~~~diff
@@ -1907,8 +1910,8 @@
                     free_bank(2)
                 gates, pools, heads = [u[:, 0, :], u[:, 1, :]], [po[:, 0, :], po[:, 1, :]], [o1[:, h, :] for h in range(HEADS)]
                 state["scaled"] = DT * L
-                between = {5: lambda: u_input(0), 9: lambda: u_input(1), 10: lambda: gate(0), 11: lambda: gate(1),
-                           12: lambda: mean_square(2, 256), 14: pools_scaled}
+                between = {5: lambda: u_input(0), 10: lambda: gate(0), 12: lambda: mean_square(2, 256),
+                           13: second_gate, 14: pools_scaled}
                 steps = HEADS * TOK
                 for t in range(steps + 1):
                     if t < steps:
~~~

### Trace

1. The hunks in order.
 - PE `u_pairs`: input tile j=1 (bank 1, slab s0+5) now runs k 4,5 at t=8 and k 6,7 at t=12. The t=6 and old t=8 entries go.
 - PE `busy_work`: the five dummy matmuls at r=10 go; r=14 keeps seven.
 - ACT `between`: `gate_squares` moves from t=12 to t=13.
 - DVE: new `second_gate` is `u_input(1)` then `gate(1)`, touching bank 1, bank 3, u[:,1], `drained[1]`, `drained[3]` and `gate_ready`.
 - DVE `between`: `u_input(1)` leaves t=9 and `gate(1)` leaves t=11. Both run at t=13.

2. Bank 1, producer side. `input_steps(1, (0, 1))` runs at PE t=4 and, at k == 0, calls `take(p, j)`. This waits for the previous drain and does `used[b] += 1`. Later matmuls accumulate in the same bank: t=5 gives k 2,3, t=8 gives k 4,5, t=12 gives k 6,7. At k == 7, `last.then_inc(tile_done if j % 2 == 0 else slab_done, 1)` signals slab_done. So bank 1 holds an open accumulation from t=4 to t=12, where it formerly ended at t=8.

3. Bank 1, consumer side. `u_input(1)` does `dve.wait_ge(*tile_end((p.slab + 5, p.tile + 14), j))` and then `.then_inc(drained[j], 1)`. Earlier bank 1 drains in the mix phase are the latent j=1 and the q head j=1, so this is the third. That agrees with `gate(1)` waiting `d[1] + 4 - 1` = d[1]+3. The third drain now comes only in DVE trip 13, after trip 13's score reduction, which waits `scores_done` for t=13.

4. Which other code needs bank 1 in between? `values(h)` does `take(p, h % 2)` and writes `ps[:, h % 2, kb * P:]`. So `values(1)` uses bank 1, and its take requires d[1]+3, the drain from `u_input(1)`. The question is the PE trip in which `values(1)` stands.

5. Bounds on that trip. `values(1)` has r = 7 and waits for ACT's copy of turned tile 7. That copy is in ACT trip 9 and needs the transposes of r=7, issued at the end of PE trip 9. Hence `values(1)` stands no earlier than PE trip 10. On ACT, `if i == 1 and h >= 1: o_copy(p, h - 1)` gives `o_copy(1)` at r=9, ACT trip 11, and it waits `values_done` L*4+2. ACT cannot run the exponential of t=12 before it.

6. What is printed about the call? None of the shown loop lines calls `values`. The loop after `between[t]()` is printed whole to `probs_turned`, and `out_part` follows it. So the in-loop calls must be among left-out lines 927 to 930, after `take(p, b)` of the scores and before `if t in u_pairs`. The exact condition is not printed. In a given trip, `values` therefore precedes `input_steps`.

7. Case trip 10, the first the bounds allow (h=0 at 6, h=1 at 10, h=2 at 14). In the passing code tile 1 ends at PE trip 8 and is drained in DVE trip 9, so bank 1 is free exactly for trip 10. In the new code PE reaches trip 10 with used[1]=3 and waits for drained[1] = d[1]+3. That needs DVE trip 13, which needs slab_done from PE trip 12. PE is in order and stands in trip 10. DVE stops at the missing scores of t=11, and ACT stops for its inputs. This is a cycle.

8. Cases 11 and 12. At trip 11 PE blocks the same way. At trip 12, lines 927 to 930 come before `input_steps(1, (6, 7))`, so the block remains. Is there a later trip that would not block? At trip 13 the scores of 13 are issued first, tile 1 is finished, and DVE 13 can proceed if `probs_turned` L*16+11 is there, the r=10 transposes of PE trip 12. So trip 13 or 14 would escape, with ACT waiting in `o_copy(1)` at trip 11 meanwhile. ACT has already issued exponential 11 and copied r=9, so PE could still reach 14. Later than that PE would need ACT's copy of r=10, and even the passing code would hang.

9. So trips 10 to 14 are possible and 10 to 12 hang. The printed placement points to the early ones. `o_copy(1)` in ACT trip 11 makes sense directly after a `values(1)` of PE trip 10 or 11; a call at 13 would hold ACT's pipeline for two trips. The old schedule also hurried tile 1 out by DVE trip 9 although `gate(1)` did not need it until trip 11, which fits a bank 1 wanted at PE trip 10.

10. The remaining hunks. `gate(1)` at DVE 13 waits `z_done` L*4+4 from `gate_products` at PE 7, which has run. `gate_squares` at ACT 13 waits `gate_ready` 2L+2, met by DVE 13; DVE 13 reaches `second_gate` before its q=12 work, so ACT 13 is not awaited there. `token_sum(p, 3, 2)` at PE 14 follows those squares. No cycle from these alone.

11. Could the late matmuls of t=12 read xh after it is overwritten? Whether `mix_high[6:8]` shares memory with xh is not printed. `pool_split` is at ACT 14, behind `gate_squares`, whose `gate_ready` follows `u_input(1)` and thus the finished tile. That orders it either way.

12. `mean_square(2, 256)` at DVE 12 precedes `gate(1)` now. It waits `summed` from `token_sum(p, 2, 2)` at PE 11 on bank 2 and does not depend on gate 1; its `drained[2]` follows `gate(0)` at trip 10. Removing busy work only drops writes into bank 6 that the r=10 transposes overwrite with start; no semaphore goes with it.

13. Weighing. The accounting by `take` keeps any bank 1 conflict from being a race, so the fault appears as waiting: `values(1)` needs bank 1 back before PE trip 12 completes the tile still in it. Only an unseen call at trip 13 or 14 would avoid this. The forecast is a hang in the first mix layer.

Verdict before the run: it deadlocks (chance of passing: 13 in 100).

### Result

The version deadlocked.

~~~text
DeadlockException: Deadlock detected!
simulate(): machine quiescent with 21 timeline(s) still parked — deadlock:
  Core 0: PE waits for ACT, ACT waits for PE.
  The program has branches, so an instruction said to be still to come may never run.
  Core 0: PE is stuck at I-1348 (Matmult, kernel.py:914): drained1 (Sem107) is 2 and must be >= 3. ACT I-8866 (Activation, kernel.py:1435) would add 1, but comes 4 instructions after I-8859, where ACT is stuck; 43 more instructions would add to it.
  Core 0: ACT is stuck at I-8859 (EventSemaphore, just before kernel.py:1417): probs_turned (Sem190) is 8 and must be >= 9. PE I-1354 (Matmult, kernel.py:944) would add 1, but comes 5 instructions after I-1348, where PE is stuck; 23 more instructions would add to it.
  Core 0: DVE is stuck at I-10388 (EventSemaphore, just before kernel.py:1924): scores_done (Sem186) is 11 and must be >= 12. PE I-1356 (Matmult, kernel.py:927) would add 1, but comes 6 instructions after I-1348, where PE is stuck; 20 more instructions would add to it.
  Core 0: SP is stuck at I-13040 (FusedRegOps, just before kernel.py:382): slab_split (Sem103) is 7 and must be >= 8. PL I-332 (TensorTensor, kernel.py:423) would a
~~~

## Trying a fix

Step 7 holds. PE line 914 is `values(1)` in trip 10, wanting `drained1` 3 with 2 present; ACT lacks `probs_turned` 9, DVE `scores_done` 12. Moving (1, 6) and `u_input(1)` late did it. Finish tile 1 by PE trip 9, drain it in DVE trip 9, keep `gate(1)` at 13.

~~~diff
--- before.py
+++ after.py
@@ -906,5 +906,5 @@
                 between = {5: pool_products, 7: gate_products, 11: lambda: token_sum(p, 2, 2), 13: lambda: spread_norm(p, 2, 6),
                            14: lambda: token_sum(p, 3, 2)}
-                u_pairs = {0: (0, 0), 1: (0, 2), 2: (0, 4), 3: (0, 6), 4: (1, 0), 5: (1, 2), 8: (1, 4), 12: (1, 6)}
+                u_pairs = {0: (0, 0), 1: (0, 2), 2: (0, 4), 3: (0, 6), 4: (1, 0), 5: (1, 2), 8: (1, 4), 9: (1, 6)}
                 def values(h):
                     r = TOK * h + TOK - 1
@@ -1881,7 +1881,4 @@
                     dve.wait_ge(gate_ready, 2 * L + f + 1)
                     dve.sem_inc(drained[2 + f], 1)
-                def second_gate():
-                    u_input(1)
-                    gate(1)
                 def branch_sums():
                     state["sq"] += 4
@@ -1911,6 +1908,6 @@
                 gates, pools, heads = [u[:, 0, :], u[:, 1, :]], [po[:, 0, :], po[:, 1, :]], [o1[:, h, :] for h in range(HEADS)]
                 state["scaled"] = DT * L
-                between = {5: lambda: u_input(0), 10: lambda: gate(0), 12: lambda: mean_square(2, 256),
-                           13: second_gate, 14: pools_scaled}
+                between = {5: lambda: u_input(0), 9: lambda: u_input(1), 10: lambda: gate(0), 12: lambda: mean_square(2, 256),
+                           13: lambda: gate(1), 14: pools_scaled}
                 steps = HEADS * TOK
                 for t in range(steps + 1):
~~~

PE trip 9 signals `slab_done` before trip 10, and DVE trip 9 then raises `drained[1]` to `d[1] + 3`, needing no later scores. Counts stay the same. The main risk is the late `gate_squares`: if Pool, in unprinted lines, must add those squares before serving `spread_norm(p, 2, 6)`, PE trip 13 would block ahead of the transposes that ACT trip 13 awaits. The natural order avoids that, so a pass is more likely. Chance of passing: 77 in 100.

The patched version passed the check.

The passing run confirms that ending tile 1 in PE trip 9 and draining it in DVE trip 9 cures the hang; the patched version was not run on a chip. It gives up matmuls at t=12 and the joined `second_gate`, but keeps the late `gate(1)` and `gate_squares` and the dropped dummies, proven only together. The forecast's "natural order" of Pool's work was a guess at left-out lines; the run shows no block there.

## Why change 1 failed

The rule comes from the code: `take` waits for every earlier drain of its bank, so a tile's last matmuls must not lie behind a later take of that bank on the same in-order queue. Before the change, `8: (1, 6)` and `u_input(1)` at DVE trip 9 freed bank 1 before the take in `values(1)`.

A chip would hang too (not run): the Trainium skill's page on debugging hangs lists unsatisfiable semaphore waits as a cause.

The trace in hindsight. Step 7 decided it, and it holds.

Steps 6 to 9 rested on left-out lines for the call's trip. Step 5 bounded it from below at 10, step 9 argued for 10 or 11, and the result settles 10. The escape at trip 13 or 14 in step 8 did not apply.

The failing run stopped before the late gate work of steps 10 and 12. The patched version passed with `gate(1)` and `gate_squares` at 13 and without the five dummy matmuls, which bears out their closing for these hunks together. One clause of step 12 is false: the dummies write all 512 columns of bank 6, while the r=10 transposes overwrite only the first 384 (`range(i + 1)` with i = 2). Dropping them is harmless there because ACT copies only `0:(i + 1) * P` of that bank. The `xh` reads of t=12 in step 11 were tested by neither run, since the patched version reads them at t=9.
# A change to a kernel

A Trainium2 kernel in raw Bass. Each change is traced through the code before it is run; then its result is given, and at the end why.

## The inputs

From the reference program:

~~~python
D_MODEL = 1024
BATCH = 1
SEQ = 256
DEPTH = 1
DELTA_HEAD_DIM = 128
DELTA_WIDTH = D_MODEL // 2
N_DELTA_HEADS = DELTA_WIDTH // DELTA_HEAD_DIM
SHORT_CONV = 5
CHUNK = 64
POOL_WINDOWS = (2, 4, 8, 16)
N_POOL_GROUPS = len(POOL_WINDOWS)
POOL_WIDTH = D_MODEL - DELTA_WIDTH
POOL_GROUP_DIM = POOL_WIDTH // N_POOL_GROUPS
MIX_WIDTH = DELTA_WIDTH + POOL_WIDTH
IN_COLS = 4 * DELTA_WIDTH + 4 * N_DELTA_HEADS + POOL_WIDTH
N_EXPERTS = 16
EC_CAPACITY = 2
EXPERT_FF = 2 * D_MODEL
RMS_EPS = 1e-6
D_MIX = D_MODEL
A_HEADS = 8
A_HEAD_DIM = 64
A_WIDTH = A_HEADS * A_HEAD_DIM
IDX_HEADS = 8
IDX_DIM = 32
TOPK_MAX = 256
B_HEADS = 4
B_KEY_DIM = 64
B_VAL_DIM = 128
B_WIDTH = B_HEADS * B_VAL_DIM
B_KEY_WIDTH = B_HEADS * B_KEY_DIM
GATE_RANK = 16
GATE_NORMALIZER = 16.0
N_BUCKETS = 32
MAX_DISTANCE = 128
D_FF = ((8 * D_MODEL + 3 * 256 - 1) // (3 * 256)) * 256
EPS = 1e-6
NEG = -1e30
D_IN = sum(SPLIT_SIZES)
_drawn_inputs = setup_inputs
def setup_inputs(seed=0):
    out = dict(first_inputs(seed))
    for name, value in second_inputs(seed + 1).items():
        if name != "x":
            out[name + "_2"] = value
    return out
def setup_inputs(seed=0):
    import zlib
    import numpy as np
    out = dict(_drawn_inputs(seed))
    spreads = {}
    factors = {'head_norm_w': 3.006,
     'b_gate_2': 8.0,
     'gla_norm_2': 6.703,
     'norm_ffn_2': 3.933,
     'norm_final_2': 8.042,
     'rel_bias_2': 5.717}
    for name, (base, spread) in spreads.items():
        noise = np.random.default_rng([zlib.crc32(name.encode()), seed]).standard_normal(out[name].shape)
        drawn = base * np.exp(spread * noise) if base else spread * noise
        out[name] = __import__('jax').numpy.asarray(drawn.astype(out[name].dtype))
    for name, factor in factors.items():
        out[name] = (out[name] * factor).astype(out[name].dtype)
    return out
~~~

○ ○ ○ ○ ○ ○ ○

Where the line with "2. Bank 1, producer" ends, your copy should end too; please return exactly the lines from the first line of the data through it.

> _Completed exercise_
~~~diff
@@ -1907,8 +1910,8 @@
                     free_bank(2)
                 gates, pools, heads = [u[:, 0, :], u[:, 1, :]], [po[:, 0, :], po[:, 1, :]], [o1[:, h, :] for h in range(HEADS)]
                 state["scaled"] = DT * L
-                between = {5: lambda: u_input(0), 9: lambda: u_input(1), 10: lambda: gate(0), 11: lambda: gate(1),
-                           12: lambda: mean_square(2, 256), 14: pools_scaled}
+                between = {5: lambda: u_input(0), 10: lambda: gate(0), 12: lambda: mean_square(2, 256),
+                           13: second_gate, 14: pools_scaled}
                 steps = HEADS * TOK
                 for t in range(steps + 1):
                     if t < steps:
~~~

### Trace

1. The hunks in order.
 - PE `u_pairs`: input tile j=1 (bank 1, slab s0+5) now runs k 4,5 at t=8 and k 6,7 at t=12. The t=6 and old t=8 entries go.
 - PE `busy_work`: the five dummy matmuls at r=10 go; r=14 keeps seven.
 - ACT `between`: `gate_squares` moves from t=12 to t=13.
 - DVE: new `second_gate` is `u_input(1)` then `gate(1)`, touching bank 1, bank 3, u[:,1], `drained[1]`, `drained[3]` and `gate_ready`.
 - DVE `between`: `u_input(1)` leaves t=9 and `gate(1)` leaves t=11. Both run at t=13.

2. Bank 1, producer side. `input_steps(1, (0, 1))` runs at PE t=4 and, at k == 0, calls `take(p, j)`. This waits for the previous drain and does `used[b] += 1`. Later matmuls accumulate in the same bank: t=5 gives k 2,3, t=8 gives k 4,5, t=12 gives k 6,7. At k == 7, `last.then_inc(tile_done if j % 2 == 0 else slab_done, 1)` signals slab_done. So bank 1 holds an open accumulation from t=4 to t=12, where it formerly ended at t=8.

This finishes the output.